> PROBLEM DETAILS
Among the entries below, find the lines with the word "random" and return them.

= = = = =

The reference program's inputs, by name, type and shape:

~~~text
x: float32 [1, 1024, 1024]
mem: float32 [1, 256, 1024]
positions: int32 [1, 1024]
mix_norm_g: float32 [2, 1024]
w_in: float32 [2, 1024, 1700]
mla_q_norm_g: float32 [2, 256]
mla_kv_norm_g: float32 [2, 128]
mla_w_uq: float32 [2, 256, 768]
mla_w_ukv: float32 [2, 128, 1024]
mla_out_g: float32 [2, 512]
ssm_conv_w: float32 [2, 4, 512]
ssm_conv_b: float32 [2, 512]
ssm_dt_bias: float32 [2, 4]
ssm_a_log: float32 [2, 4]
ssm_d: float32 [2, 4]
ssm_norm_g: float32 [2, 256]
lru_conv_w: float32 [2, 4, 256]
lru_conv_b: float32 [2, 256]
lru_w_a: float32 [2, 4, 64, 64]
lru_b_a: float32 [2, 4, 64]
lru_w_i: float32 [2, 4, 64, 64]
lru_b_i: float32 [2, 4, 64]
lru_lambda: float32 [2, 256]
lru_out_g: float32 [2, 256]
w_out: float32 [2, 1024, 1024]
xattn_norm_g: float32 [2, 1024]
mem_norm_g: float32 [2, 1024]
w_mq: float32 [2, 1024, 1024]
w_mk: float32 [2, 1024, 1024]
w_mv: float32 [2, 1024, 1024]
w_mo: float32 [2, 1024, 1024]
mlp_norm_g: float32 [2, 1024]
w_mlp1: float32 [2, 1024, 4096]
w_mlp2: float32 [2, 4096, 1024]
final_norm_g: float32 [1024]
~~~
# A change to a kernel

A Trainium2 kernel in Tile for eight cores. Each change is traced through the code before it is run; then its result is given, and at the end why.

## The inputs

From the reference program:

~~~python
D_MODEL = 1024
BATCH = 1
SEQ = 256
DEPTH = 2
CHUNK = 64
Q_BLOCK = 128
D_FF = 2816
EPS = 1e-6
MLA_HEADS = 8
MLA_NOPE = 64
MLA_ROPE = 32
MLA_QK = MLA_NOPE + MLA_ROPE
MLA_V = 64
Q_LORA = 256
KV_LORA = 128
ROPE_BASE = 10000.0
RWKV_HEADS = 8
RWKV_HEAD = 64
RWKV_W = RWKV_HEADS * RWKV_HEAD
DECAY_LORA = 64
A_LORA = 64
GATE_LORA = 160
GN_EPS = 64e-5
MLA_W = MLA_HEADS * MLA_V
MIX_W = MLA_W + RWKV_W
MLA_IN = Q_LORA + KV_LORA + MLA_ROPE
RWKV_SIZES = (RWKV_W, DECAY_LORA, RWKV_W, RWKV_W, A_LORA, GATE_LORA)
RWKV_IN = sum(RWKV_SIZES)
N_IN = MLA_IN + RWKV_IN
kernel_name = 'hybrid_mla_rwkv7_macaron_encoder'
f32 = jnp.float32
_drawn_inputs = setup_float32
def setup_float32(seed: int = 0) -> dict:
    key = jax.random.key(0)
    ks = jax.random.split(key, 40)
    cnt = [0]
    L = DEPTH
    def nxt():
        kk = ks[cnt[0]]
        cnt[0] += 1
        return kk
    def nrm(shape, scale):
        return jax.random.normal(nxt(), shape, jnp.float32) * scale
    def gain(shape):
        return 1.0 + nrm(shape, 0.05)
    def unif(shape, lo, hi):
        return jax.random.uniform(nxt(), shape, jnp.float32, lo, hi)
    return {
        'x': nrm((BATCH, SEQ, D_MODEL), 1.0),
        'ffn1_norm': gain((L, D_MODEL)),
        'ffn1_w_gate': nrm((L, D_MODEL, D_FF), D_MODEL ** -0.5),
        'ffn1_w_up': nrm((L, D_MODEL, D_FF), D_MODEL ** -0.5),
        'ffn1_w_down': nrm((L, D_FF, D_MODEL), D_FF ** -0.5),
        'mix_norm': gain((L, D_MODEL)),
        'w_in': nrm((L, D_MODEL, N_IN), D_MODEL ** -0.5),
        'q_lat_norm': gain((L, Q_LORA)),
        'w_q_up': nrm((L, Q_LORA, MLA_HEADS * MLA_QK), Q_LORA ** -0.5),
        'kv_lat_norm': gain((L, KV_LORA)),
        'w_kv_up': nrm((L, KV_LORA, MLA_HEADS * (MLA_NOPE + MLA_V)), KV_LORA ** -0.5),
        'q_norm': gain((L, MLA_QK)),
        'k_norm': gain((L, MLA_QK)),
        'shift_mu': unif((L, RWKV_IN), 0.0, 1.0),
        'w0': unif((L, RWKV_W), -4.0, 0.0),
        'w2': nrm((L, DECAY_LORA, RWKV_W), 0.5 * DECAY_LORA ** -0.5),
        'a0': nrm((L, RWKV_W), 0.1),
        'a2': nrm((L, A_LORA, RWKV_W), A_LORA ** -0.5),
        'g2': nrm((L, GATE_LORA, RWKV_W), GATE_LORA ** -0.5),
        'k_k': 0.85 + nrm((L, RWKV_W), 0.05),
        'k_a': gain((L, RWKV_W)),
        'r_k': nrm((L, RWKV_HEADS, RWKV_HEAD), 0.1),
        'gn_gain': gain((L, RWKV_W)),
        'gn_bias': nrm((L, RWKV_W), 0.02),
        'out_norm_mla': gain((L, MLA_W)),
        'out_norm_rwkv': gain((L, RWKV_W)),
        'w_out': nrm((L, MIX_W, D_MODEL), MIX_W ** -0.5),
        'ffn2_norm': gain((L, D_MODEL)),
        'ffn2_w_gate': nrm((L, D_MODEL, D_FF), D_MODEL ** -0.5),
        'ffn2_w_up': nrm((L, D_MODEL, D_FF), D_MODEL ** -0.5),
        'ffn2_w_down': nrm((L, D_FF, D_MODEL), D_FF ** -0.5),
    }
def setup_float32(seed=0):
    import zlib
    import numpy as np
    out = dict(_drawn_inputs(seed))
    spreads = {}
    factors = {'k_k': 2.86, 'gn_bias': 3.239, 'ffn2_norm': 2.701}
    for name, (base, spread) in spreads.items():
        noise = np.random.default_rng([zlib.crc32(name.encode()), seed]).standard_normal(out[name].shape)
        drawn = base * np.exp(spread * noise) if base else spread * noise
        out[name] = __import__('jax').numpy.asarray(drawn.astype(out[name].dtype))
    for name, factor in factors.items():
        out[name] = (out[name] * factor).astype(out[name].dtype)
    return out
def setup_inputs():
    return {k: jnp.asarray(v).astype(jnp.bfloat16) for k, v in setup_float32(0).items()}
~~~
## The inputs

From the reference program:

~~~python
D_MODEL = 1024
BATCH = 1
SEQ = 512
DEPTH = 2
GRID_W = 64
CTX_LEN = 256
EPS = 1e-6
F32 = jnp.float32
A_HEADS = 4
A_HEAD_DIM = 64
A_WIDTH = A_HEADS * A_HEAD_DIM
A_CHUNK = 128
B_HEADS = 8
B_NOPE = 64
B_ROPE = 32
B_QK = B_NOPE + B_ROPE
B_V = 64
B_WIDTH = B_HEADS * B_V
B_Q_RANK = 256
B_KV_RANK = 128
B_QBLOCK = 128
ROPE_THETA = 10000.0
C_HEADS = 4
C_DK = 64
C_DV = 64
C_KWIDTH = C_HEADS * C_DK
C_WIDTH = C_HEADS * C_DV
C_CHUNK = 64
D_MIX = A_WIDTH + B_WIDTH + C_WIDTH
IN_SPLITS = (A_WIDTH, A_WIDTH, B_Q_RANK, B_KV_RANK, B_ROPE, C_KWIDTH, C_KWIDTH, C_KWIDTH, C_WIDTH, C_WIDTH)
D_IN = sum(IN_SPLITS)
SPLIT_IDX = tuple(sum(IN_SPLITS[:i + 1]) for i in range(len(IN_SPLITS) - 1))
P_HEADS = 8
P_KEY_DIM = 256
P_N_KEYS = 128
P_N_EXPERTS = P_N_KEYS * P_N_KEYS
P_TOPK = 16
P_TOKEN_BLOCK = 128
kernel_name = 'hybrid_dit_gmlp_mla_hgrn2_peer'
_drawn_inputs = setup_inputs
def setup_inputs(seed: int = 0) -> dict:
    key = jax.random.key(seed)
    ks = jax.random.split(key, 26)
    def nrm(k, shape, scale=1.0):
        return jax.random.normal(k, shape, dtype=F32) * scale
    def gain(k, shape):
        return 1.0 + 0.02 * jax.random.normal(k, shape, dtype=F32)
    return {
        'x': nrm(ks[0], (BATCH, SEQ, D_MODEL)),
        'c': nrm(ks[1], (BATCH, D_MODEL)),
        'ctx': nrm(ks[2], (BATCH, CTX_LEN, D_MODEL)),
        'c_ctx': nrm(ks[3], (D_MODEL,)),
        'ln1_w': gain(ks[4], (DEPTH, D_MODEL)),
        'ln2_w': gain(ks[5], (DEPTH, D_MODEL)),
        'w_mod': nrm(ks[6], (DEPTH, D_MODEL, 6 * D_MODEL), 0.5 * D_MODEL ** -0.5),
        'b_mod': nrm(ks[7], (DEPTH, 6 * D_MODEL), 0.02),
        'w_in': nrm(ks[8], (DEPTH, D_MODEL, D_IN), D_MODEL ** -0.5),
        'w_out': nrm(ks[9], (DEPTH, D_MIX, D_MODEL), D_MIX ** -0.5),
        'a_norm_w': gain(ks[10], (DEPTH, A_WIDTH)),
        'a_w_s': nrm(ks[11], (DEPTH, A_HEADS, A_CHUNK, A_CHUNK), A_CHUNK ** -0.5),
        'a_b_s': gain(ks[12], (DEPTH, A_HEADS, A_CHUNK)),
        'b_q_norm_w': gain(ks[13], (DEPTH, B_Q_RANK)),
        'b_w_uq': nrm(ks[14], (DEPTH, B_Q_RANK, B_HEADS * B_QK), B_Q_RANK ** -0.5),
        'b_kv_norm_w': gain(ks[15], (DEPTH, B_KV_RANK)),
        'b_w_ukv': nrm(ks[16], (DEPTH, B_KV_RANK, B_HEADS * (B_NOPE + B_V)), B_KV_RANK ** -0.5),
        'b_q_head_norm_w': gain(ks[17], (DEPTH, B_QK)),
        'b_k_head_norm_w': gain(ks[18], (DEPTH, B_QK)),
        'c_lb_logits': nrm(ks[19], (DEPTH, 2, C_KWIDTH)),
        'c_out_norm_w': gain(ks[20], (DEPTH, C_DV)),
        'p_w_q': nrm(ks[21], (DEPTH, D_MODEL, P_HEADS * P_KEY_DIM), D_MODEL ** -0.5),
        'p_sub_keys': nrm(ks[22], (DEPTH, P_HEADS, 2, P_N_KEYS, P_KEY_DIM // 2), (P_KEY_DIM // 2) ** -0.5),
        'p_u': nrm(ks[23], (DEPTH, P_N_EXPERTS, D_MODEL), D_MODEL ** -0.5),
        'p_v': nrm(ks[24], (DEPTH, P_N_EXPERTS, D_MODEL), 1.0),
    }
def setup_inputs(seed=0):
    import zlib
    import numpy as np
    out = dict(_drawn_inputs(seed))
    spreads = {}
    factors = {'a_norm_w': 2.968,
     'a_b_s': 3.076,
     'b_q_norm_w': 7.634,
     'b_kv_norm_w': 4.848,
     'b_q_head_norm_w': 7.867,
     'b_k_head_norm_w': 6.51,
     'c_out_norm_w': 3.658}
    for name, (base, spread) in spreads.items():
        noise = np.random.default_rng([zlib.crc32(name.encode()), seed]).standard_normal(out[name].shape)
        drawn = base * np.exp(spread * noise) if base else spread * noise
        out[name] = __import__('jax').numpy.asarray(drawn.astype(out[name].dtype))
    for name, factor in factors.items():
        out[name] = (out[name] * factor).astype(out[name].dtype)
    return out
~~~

= = = = =

> ANSWER BOX
    key = jax.random.key(0)
    ks = jax.random.split(key, 40)
        return jax.random.normal(nxt(), shape, jnp.float32) * scale
        return jax.random.uniform(nxt(), shape, jnp.float32, lo, hi)
        noise = np.random.default_rng([zlib.crc32(name.encode()), seed]).standard_normal(out[name].shape)
    key = jax.random.key(seed)
    ks = jax.random.split(key, 26)
        return jax.random.normal(k, shape, dtype=F32) * scale
        return 1.0 + 0.02 * jax.random.normal(k, shape, dtype=F32)
        noise = np.random.default_rng([zlib.crc32(name.encode()), seed]).standard_normal(out[name].shape)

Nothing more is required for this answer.